Data to use Block Start
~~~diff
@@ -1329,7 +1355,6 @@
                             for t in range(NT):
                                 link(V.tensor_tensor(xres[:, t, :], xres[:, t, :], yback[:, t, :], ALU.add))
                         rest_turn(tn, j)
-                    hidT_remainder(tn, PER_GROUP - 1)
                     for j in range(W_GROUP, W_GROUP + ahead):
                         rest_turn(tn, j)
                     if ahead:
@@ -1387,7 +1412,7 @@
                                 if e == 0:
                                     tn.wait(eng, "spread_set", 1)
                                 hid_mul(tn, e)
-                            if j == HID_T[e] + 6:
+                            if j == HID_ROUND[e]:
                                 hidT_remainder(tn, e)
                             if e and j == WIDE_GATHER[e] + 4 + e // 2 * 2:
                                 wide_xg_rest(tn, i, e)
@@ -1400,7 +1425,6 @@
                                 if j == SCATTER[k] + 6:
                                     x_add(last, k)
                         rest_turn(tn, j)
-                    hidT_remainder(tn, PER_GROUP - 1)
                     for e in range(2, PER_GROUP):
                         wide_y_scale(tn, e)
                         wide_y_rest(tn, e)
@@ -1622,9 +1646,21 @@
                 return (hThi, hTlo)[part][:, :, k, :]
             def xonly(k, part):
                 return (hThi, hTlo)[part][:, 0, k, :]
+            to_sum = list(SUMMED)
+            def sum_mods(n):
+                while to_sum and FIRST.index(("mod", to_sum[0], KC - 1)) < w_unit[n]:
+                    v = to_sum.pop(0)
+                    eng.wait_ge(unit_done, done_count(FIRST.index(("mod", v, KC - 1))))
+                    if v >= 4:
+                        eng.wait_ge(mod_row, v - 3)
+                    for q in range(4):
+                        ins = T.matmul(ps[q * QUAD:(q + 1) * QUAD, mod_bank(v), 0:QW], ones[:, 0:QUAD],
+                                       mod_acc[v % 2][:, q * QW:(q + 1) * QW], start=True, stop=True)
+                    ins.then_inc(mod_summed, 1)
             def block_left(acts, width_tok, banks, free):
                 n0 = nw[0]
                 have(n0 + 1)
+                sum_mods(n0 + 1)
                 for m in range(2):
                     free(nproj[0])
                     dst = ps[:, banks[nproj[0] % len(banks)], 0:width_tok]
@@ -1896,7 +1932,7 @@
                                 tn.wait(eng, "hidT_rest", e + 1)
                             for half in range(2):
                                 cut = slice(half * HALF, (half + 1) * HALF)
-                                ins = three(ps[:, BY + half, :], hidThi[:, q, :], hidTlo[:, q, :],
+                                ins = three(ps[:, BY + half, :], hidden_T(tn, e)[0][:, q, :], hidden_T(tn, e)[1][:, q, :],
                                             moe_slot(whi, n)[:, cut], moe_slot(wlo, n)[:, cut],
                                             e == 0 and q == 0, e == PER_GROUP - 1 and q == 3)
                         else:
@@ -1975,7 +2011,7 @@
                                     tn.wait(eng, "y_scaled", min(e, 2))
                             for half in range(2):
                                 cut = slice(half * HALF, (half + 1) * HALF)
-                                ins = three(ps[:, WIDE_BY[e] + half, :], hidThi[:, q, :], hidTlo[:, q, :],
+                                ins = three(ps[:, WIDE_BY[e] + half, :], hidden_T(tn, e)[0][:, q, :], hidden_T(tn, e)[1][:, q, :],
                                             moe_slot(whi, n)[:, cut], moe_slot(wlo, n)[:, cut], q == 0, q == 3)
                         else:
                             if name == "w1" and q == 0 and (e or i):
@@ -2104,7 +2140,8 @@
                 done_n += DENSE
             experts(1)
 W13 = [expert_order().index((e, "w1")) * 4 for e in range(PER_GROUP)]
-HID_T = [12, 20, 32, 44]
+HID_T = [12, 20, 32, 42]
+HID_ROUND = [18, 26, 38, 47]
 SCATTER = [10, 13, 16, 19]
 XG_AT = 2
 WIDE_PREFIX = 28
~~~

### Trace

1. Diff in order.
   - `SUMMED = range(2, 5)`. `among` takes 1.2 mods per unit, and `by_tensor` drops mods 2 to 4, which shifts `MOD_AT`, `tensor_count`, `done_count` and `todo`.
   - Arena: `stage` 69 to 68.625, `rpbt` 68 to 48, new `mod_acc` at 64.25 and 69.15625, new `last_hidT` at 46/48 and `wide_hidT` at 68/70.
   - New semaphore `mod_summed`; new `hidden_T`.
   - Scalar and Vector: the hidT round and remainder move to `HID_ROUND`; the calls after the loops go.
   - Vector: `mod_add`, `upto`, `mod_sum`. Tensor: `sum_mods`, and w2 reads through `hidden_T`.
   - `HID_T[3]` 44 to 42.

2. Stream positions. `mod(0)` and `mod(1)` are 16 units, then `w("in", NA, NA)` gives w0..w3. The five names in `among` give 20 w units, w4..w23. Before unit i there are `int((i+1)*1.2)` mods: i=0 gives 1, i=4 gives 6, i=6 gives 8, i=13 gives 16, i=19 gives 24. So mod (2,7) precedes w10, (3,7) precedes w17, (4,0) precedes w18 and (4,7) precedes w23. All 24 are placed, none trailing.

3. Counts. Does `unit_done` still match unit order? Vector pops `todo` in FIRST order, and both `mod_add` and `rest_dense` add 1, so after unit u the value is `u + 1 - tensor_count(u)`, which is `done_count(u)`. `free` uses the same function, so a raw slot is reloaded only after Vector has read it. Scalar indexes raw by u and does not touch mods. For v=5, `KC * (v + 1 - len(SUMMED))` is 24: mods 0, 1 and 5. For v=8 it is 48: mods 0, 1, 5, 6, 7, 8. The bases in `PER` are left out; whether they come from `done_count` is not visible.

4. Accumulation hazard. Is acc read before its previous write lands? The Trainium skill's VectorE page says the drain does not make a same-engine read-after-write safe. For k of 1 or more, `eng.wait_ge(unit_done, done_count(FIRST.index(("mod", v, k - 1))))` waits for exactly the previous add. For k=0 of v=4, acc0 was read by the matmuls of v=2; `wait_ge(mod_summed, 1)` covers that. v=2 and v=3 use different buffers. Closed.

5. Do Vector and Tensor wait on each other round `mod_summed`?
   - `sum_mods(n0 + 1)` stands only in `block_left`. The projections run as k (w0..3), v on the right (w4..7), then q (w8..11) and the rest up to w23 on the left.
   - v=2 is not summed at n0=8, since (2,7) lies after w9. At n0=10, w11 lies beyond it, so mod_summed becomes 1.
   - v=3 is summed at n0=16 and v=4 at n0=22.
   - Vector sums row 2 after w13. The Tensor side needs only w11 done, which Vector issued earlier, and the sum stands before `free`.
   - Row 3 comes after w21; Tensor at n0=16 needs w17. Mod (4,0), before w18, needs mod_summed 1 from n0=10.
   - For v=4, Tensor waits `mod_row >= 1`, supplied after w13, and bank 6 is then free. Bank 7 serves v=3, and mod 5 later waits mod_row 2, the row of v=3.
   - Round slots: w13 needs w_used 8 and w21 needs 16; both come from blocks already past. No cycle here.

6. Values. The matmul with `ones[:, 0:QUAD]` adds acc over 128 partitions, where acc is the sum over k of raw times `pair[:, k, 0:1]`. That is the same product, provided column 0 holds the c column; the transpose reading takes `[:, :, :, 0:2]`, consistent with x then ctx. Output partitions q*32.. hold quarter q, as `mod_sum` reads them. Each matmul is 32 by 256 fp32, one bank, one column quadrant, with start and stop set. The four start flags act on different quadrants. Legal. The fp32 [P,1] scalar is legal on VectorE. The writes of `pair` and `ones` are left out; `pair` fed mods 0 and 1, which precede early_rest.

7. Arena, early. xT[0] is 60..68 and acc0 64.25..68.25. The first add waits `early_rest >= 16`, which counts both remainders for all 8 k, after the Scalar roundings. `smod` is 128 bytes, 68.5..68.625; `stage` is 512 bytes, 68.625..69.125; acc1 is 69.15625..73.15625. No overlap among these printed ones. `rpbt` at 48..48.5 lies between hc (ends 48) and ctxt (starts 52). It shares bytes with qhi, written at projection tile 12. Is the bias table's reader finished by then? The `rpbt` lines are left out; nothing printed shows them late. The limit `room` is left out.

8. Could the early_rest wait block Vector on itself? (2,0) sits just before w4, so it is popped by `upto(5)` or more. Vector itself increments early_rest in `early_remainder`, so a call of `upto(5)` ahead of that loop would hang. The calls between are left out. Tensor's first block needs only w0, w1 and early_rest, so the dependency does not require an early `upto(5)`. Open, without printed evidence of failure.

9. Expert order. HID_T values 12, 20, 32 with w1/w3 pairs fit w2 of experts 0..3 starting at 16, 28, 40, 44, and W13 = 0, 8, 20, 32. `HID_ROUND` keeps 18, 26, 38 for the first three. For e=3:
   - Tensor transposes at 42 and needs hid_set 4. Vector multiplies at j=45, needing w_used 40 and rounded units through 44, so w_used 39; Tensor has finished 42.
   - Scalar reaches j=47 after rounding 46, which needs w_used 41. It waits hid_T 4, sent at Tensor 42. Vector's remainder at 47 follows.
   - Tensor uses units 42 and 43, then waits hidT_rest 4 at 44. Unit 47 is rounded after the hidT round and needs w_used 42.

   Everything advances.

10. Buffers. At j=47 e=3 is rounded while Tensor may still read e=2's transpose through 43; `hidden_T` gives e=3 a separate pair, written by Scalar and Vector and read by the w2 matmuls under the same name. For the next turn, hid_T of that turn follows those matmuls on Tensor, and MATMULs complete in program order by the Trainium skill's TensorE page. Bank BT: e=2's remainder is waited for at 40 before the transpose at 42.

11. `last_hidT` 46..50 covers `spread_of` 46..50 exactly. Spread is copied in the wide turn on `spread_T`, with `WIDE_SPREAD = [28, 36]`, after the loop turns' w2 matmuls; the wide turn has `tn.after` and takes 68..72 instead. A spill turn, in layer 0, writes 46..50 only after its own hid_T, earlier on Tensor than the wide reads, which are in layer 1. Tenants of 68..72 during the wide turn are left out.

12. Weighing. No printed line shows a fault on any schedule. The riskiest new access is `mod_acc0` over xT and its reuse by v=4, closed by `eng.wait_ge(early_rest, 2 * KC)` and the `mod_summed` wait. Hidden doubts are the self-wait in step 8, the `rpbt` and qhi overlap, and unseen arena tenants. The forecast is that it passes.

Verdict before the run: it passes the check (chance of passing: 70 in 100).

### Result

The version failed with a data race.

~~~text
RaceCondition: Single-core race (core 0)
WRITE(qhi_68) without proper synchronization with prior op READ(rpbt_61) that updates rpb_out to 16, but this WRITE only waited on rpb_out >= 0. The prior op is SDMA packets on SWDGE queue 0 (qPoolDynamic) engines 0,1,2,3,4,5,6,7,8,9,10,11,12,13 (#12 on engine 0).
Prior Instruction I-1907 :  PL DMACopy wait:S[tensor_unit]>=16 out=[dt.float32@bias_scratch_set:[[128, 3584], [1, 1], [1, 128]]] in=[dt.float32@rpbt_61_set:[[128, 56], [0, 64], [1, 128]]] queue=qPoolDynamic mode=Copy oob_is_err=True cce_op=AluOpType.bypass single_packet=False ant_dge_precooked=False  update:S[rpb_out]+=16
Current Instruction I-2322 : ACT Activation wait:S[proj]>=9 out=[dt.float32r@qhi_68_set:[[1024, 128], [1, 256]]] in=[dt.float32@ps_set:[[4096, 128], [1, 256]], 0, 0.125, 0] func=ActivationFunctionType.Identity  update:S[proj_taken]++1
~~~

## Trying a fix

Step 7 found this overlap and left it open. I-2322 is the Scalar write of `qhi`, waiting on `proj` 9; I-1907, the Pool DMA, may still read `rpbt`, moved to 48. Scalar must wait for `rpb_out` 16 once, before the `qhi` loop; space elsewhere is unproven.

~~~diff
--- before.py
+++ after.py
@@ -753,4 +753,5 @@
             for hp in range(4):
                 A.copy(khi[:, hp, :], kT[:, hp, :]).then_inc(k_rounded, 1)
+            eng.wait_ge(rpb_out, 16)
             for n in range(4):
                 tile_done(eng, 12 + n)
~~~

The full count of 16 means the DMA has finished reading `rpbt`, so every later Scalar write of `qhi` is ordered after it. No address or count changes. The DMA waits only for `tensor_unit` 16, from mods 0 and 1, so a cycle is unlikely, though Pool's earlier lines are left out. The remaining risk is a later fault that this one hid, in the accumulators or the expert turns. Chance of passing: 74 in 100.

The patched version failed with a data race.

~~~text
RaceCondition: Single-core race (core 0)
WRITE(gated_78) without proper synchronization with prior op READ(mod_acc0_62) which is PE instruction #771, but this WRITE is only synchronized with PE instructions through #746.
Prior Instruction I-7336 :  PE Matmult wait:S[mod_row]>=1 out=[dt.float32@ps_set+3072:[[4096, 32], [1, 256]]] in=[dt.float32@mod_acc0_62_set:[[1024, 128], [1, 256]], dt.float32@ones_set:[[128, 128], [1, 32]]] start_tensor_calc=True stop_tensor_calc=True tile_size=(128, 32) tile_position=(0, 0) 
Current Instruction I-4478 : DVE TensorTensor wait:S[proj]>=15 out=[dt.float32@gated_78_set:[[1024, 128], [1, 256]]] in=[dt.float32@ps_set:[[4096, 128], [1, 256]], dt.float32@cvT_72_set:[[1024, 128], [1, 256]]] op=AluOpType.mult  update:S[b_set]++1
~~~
Data to use Block End
Assignment
Once the line with "The version failed with a data race." is found in the records above, print exactly that line and every line after it through the line with "WRITE(qhi_68) without proper".

Problem solution
The version failed with a data race.

~~~text
RaceCondition: Single-core race (core 0)
WRITE(qhi_68) without proper synchronization with prior op READ(rpbt_61) that updates rpb_out to 16, but this WRITE only waited on rpb_out >= 0. The prior op is SDMA packets on SWDGE queue 0 (qPoolDynamic) engines 0,1,2,3,4,5,6,7,8,9,10,11,12,13 (#12 on engine 0).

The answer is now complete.